### [TASK ITEM]
Scan the data below for lines holding the word "still", and copy each line found.

(Records from a data source)
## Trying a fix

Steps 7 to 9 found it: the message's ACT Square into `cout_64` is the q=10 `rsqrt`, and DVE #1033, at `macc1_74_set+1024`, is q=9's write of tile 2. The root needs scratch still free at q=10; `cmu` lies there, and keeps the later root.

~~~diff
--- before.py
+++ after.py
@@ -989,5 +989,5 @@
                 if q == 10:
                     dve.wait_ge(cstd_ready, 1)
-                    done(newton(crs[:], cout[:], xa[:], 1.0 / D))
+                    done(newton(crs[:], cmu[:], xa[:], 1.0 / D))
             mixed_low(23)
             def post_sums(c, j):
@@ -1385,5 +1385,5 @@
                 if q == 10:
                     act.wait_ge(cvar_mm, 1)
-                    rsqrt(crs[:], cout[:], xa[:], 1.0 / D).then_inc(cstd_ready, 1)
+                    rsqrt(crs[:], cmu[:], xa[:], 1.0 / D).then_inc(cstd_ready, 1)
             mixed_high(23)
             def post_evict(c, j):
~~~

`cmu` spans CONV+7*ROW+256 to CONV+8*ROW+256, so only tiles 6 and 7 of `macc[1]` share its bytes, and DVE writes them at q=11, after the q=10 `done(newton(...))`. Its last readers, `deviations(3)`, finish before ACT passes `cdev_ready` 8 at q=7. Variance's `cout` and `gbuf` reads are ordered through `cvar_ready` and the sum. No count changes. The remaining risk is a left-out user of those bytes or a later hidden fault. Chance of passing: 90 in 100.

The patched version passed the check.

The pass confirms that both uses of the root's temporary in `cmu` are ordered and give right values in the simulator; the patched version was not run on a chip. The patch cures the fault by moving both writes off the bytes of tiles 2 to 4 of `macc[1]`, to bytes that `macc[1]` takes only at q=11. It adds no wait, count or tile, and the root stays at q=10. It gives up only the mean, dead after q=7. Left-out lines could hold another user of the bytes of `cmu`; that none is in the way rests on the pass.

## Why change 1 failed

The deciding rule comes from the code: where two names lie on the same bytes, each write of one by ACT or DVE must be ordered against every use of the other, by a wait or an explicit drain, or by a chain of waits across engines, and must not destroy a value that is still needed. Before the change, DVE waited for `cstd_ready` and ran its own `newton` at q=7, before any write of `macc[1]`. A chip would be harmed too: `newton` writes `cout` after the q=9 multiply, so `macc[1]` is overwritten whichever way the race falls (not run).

### [EXPECTED OUTPUT]
Steps 7 to 9 found it: the message's ACT Square into `cout_64` is the q=10 `rsqrt`, and DVE #1033, at `macc1_74_set+1024`, is q=9's write of tile 2. The root needs scratch still free at q=10; `cmu` lies there, and keeps the later root.
The deciding rule comes from the code: where two names lie on the same bytes, each write of one by ACT or DVE must be ordered against every use of the other, by a wait or an explicit drain, or by a chain of waits across engines, and must not destroy a value that is still needed. Before the change, DVE waited for `cstd_ready` and ran its own `newton` at q=7, before any write of `macc[1]`. A chip would be harmed too: `newton` writes `cout` after the q=9 multiply, so `macc[1]` is overwritten whichever way the race falls (not run).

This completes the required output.